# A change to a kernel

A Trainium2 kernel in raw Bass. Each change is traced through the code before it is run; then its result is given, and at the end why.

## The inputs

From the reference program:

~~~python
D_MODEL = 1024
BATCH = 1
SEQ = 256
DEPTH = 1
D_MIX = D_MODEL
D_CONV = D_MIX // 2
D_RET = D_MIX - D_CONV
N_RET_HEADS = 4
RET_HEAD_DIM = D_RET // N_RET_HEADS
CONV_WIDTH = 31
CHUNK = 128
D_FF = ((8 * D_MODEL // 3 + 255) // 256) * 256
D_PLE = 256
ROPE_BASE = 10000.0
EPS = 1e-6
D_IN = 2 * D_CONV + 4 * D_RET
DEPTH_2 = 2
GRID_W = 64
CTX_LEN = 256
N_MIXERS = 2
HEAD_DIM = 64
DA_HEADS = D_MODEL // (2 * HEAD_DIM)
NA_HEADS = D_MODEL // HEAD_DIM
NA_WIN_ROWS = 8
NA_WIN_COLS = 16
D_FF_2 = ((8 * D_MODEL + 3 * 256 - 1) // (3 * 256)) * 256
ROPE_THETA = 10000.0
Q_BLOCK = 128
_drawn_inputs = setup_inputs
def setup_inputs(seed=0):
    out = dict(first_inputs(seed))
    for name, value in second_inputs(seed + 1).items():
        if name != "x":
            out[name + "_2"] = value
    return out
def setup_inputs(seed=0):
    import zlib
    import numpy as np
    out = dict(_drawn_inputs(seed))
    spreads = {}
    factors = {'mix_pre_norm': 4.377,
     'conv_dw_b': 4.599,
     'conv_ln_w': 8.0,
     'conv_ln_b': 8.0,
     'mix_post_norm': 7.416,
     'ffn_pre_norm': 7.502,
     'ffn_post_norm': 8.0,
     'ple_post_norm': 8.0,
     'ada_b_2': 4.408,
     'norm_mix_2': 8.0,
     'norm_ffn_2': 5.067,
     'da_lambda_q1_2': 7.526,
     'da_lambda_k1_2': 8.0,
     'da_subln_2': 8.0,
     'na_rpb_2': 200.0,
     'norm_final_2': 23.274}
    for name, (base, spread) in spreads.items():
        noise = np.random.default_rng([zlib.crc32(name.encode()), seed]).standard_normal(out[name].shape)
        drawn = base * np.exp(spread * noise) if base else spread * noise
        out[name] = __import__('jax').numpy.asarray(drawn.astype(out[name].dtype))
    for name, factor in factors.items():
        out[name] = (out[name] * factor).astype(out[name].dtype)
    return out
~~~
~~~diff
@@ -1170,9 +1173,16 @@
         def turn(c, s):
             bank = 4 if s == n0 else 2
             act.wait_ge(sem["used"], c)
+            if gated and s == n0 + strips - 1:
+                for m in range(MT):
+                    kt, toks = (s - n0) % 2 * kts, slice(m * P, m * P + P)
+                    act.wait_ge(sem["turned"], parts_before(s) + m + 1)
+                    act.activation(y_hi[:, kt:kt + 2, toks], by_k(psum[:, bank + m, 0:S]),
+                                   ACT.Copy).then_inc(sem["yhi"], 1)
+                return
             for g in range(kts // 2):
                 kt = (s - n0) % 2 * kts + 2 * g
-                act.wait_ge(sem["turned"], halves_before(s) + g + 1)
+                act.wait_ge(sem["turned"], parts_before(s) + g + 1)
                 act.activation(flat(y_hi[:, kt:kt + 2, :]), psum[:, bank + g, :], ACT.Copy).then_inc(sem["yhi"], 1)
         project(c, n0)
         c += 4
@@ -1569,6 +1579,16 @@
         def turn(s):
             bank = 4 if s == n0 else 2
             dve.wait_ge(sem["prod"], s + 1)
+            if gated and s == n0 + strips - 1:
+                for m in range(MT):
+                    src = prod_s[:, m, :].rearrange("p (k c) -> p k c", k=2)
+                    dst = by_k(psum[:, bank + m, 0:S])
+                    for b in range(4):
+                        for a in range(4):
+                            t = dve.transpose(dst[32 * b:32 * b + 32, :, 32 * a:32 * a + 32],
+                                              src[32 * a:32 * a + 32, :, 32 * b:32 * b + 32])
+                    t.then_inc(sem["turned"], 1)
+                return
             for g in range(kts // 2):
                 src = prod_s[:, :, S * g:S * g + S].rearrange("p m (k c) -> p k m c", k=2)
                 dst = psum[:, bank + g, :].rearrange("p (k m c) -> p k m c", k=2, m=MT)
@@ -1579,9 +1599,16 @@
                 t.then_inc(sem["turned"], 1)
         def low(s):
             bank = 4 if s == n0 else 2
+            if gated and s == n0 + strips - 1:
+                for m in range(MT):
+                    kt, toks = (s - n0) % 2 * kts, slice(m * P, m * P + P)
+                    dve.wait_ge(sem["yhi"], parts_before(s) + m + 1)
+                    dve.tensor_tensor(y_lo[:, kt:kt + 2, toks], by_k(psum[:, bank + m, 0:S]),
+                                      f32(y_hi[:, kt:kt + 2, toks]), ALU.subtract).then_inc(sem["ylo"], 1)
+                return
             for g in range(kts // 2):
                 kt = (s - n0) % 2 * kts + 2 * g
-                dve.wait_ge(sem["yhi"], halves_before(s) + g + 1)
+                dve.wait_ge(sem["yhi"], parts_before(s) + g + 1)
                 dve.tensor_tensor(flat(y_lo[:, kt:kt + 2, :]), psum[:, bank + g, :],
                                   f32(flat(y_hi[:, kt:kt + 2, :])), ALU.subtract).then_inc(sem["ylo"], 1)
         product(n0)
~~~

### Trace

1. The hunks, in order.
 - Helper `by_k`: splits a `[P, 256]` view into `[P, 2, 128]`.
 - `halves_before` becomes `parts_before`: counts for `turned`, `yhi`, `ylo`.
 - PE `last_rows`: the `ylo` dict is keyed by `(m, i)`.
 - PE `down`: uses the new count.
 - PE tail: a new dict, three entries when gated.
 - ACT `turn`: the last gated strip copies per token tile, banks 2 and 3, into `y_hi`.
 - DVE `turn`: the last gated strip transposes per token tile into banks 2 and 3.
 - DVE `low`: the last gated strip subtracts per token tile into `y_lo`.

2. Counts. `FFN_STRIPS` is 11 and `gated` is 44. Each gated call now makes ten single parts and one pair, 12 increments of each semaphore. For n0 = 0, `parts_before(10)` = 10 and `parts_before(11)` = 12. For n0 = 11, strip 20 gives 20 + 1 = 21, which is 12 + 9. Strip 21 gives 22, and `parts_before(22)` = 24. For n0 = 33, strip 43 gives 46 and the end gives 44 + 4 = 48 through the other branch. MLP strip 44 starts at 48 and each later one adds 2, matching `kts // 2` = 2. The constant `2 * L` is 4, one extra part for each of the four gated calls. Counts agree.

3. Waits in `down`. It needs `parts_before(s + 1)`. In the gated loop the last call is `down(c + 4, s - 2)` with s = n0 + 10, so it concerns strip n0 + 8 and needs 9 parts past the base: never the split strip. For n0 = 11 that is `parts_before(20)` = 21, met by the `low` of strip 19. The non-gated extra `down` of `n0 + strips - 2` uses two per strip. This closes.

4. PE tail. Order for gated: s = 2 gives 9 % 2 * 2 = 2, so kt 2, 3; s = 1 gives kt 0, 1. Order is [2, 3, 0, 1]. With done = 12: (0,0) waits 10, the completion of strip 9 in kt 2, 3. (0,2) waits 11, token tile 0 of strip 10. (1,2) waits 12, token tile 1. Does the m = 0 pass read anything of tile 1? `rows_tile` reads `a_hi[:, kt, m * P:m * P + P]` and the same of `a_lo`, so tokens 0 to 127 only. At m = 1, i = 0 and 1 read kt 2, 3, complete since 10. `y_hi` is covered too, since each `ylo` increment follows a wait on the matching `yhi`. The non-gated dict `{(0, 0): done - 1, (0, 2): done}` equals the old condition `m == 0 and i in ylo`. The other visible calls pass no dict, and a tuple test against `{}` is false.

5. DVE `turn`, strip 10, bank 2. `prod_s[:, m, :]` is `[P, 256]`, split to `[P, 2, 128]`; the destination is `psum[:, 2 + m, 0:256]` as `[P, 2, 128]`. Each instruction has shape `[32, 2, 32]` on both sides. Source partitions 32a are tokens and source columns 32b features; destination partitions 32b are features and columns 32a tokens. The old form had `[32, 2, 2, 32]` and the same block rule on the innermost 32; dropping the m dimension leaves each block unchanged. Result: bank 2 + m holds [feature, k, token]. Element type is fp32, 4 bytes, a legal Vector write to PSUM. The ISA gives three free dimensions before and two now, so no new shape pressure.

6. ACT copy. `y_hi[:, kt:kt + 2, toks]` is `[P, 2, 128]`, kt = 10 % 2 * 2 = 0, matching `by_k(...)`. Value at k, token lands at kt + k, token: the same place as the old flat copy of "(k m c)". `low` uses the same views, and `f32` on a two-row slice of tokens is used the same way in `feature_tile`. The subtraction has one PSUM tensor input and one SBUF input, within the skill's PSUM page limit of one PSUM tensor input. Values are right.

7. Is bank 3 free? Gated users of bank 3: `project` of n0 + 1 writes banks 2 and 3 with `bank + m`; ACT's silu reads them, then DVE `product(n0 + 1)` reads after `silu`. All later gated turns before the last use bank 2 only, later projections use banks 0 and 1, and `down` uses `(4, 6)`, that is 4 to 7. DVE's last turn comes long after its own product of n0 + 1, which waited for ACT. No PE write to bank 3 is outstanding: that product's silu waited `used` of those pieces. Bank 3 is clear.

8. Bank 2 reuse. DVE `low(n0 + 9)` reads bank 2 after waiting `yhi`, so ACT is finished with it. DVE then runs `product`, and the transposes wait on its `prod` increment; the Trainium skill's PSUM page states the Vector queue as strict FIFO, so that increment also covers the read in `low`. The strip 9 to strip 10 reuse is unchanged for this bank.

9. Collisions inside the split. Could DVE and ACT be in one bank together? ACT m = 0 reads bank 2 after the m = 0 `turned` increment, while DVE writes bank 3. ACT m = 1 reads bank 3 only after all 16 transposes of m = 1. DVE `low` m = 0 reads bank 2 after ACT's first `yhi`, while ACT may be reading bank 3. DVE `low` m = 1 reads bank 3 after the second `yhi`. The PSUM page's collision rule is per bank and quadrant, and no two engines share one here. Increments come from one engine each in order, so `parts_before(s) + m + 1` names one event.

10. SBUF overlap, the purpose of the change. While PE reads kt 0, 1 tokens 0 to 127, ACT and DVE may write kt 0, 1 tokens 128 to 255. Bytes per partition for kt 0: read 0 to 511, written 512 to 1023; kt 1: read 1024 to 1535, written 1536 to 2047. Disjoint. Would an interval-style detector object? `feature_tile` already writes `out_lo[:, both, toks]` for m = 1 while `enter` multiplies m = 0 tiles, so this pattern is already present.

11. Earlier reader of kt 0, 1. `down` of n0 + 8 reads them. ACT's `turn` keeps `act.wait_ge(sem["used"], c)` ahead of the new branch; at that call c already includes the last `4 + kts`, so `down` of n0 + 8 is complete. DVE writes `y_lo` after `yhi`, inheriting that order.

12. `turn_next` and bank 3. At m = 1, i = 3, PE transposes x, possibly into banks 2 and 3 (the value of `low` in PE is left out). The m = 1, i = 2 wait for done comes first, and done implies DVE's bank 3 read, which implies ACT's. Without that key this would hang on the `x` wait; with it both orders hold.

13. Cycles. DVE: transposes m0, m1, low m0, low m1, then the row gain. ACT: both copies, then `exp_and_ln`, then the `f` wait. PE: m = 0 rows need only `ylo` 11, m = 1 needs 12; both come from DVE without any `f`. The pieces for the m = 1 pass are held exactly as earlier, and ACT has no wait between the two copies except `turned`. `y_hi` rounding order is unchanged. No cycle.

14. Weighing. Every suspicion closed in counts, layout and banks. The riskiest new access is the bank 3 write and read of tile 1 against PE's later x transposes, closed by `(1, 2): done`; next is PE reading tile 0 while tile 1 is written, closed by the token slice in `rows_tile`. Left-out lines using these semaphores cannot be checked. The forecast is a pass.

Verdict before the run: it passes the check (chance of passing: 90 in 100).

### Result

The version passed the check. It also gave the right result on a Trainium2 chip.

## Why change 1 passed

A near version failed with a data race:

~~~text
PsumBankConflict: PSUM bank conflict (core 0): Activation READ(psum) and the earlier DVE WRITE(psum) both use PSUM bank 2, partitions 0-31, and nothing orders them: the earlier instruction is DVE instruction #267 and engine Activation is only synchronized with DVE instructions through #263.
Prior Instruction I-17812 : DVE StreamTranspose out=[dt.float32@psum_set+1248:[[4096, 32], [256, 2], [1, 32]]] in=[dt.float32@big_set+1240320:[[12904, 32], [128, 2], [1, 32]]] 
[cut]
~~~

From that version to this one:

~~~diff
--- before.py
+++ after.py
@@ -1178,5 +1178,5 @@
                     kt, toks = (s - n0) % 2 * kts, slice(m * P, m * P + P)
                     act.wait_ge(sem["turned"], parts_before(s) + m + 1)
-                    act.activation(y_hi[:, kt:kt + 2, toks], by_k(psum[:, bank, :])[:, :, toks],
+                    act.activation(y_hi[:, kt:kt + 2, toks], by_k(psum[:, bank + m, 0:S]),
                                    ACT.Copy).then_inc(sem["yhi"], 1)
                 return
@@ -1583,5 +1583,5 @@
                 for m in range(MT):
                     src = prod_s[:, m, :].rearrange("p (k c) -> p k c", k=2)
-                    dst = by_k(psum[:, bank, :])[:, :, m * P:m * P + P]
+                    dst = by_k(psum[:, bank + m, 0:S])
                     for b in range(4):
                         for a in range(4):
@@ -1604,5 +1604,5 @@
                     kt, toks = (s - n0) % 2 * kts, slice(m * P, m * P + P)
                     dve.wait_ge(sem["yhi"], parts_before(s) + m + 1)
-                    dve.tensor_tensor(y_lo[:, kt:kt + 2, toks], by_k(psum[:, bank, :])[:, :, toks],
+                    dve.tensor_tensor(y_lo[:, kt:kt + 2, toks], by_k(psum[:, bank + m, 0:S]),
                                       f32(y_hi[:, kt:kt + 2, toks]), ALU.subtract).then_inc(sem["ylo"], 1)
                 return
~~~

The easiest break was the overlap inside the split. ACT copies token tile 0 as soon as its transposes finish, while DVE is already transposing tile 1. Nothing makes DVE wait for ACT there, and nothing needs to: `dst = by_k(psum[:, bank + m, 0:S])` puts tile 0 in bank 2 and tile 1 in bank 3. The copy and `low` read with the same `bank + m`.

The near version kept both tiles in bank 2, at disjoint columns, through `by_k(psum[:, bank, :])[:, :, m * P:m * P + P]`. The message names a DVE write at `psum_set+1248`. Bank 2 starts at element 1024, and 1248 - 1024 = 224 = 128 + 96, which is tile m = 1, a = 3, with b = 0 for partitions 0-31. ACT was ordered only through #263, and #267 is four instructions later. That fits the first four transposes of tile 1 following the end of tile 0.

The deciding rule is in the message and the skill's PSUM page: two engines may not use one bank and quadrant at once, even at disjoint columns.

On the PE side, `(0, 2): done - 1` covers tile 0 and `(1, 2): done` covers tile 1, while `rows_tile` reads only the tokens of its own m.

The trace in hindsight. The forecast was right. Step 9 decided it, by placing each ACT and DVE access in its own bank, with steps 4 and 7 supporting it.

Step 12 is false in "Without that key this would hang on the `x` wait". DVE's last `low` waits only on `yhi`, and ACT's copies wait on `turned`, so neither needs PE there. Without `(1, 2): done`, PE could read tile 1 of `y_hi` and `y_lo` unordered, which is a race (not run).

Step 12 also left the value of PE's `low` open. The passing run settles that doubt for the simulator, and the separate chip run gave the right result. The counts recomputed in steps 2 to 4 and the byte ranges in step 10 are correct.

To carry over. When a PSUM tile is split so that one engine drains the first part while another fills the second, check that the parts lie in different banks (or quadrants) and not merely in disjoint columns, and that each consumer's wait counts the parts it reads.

-.-.-

» **EXERCISE DIRECTIONS**: All lines that hold the word "into" should be copied from the data.

» **RESPONSE AREA**:
 - Helper `by_k`: splits a `[P, 256]` view into `[P, 2, 128]`.
 - ACT `turn`: the last gated strip copies per token tile, banks 2 and 3, into `y_hi`.
 - DVE `turn`: the last gated strip transposes per token tile into banks 2 and 3.
 - DVE `low`: the last gated strip subtracts per token tile into `y_lo`.
12. `turn_next` and bank 3. At m = 1, i = 3, PE transposes x, possibly into banks 2 and 3 (the value of `low` in PE is left out). The m = 1, i = 2 wait for done comes first, and done implies DVE's bank 3 read, which implies ACT's. Without that key this would hang on the `x` wait; with it both orders hold.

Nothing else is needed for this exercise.